Lines with the word "inside" are the answer; copy each of them from the data below.
:: RECORDS TO USE
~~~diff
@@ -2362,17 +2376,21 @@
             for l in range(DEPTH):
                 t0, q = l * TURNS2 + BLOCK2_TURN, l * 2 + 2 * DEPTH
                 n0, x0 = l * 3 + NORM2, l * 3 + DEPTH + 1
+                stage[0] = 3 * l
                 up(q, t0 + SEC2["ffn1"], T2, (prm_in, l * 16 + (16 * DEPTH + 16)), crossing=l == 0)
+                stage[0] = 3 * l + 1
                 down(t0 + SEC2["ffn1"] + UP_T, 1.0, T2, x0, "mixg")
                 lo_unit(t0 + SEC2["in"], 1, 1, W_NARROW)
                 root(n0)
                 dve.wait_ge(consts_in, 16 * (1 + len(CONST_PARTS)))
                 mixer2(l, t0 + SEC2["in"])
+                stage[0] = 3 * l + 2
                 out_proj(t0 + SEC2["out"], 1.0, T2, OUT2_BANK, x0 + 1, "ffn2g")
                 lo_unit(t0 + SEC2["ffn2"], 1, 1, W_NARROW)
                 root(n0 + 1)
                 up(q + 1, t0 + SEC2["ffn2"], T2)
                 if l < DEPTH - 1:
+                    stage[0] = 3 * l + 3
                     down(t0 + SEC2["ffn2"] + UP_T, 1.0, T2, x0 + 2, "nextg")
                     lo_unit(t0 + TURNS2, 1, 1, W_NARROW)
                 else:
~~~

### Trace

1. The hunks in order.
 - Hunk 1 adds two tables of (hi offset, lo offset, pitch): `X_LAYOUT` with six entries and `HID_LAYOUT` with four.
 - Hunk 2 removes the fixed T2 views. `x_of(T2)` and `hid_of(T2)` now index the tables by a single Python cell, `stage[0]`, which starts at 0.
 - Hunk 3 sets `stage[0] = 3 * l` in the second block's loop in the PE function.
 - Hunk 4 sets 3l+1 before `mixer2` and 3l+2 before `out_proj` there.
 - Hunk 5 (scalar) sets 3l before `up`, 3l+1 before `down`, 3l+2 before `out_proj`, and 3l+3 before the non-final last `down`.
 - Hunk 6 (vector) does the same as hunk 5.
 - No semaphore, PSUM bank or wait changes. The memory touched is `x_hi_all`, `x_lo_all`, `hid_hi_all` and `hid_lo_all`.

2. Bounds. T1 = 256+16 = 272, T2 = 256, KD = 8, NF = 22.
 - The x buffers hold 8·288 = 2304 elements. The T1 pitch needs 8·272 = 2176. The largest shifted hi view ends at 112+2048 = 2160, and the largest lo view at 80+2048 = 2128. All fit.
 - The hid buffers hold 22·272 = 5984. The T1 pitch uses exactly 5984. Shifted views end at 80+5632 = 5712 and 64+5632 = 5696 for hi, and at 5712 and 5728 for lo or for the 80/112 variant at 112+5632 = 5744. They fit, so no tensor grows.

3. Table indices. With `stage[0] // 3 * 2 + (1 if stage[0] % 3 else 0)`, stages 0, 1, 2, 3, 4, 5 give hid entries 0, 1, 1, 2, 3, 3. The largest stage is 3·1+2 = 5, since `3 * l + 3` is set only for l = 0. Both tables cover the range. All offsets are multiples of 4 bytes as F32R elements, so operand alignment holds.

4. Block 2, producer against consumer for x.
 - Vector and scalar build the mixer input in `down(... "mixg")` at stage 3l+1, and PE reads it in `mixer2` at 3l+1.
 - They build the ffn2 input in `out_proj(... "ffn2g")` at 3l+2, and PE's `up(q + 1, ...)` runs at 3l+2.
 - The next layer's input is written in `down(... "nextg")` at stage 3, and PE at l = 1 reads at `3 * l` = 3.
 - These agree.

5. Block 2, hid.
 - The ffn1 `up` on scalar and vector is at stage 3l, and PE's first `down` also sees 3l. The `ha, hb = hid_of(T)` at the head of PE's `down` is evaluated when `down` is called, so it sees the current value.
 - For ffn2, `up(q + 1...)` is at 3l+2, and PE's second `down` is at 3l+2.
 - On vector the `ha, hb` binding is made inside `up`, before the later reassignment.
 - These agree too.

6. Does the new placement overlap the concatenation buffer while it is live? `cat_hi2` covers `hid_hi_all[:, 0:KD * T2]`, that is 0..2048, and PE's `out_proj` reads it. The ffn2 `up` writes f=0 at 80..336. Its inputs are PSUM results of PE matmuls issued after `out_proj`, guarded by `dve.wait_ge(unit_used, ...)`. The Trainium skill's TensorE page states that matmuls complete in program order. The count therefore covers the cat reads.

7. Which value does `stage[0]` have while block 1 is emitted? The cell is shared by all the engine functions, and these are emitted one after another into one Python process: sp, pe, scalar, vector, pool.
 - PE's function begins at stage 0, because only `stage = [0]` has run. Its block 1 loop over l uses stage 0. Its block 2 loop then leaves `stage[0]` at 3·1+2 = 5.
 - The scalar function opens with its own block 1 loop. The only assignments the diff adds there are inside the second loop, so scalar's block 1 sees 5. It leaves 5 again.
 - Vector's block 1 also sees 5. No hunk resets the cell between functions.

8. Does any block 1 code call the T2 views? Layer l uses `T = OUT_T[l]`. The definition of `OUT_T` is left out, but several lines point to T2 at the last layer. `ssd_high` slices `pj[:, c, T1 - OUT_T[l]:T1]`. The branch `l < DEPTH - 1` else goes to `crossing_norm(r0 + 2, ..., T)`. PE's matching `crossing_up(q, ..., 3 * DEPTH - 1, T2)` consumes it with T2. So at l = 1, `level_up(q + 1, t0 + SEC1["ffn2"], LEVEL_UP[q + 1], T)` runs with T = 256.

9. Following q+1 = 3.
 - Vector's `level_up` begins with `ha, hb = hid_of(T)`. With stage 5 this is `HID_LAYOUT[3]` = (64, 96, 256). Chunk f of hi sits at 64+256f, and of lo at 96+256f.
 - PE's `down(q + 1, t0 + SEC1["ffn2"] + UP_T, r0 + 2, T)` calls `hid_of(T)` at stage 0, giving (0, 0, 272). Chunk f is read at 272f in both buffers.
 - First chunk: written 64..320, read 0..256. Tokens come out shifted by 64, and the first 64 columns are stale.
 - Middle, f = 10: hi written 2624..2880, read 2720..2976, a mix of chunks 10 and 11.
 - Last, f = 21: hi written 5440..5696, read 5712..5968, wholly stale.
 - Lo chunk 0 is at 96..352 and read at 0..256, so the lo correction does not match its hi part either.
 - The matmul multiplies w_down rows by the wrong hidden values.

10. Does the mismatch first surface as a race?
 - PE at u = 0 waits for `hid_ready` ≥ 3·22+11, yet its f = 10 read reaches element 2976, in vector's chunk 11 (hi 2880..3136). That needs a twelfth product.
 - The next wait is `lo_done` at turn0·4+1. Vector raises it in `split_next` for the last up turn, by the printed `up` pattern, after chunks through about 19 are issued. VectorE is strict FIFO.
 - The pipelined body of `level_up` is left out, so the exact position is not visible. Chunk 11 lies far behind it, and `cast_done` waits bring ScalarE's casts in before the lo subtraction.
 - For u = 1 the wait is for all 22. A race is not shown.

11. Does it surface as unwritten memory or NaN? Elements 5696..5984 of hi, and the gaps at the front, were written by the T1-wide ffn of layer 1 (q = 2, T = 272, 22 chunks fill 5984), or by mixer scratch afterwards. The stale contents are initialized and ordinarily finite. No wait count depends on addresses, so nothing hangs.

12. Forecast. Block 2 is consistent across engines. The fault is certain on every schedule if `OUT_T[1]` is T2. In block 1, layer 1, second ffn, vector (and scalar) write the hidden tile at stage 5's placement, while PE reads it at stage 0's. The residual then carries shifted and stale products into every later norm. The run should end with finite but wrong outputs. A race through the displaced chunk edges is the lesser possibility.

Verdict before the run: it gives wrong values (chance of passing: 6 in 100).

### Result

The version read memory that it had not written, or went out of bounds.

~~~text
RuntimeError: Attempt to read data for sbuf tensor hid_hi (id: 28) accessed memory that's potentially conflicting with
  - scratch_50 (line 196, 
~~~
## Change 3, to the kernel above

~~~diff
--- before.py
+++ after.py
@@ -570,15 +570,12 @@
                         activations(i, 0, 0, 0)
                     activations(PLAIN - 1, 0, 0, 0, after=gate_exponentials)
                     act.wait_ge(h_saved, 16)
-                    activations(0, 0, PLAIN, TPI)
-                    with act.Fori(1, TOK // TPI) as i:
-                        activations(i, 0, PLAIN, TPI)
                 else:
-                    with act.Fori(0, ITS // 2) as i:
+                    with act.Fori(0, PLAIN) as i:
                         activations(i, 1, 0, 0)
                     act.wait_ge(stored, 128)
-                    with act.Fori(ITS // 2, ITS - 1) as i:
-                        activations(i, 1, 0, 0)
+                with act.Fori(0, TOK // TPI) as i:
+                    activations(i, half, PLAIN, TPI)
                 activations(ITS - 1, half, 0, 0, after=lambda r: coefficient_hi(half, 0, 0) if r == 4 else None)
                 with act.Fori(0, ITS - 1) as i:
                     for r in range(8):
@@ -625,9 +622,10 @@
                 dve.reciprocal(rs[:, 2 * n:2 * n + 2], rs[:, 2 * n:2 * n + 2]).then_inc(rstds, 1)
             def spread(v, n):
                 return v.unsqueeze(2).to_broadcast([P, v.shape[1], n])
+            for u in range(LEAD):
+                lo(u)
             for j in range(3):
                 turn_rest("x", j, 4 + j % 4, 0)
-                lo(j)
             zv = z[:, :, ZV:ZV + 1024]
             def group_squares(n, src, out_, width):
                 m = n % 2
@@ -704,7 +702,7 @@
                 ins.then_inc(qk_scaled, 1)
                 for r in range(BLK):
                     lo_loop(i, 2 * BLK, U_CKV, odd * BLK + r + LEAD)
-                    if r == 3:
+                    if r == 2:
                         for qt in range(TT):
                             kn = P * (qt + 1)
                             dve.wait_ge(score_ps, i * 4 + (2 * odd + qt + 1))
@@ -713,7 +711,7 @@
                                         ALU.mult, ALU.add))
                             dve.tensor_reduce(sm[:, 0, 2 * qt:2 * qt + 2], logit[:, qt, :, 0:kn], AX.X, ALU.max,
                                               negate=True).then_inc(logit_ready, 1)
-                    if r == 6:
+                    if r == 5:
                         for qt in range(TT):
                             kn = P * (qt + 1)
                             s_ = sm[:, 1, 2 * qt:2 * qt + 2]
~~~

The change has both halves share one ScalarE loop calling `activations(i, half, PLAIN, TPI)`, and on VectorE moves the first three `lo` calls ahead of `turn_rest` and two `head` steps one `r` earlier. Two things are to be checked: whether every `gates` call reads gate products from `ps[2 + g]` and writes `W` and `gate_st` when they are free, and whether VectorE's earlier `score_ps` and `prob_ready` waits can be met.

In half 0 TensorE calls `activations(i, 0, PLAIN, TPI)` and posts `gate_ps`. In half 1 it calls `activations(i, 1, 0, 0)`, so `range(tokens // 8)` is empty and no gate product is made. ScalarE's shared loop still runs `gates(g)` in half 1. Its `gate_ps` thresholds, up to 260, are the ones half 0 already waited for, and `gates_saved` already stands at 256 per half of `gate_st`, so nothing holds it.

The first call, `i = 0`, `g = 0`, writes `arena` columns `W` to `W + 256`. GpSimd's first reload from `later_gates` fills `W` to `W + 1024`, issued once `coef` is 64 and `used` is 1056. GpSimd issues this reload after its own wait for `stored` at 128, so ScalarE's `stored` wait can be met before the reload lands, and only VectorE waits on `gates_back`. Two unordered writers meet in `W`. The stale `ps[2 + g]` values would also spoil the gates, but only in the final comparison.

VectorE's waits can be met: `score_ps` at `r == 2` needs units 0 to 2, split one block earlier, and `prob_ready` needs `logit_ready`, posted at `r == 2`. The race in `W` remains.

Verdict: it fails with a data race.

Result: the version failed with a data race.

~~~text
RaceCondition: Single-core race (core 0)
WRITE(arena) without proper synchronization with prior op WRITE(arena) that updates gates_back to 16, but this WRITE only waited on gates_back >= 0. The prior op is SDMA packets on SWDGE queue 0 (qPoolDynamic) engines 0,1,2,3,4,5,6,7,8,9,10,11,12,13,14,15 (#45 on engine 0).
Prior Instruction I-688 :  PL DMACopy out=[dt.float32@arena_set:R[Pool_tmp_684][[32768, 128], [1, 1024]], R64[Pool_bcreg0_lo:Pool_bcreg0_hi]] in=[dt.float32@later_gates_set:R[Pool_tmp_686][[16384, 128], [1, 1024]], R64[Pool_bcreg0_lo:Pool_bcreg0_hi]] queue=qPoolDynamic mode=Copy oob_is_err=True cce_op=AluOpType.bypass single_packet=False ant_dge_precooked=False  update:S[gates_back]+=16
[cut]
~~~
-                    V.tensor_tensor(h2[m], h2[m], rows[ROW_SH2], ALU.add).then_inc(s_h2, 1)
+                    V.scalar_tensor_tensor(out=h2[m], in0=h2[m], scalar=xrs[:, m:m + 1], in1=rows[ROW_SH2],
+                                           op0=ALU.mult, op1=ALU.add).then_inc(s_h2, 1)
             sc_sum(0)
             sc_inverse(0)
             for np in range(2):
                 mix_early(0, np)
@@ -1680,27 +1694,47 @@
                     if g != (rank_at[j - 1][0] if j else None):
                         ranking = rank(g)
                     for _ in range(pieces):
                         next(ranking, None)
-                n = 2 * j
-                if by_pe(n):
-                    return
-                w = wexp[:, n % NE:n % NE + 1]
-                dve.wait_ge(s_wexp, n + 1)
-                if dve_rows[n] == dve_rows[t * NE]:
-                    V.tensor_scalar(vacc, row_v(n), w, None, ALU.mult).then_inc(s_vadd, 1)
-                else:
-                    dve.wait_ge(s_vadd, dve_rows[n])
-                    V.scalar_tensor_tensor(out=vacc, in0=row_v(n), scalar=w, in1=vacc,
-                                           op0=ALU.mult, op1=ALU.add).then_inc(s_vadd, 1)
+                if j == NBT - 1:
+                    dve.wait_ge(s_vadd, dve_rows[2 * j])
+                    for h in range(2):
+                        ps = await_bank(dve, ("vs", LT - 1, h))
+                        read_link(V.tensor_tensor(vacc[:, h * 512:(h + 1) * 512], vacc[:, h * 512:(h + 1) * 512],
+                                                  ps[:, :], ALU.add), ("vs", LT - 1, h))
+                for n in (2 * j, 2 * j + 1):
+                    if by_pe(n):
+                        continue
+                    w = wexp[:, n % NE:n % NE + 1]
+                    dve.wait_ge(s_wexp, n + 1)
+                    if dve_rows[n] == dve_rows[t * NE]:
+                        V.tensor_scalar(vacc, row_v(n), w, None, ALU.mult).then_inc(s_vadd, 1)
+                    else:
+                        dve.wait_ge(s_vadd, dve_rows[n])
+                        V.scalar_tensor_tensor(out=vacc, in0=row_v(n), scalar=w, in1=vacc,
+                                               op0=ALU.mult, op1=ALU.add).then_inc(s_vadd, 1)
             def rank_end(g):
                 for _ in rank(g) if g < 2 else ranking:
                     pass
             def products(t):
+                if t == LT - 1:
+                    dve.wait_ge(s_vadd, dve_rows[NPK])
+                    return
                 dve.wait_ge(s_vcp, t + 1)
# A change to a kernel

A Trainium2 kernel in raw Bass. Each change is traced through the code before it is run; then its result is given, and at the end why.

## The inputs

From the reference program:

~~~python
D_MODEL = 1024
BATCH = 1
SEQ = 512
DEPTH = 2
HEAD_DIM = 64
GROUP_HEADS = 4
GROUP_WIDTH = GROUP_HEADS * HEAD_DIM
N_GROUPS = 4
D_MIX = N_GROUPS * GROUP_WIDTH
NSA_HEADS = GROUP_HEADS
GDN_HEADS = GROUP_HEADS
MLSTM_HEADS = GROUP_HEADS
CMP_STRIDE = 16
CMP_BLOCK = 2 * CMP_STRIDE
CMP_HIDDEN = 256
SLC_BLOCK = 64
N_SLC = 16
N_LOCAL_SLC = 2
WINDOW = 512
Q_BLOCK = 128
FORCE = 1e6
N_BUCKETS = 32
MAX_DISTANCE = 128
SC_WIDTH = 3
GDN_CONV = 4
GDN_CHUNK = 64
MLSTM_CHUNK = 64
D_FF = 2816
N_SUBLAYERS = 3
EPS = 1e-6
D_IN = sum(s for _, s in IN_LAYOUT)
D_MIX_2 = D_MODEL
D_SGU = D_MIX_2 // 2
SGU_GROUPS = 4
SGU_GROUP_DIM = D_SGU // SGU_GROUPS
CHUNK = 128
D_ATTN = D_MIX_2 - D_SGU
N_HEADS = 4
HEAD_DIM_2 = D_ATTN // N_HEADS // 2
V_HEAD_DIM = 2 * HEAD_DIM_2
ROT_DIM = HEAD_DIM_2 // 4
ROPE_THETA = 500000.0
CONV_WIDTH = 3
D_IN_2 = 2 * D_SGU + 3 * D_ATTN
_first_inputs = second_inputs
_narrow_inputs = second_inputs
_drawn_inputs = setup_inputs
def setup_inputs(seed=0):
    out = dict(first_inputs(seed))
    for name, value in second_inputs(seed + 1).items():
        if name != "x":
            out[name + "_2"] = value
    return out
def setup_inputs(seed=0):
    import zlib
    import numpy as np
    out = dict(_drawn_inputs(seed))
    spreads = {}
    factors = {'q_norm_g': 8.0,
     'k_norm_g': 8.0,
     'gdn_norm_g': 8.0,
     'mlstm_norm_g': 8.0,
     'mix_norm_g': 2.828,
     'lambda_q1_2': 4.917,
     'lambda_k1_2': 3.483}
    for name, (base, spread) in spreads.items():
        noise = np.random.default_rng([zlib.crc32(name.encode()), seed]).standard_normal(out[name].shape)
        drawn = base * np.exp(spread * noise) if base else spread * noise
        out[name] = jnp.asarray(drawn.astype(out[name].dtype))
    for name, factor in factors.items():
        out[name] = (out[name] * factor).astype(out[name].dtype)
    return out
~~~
::::
== RESULT OF THIS EXERCISE ==
 - On vector the `ha, hb` binding is made inside `up`, before the later reassignment.
 - The scalar function opens with its own block 1 loop. The only assignments the diff adds there are inside the second loop, so scalar's block 1 sees 5. It leaves 5 again.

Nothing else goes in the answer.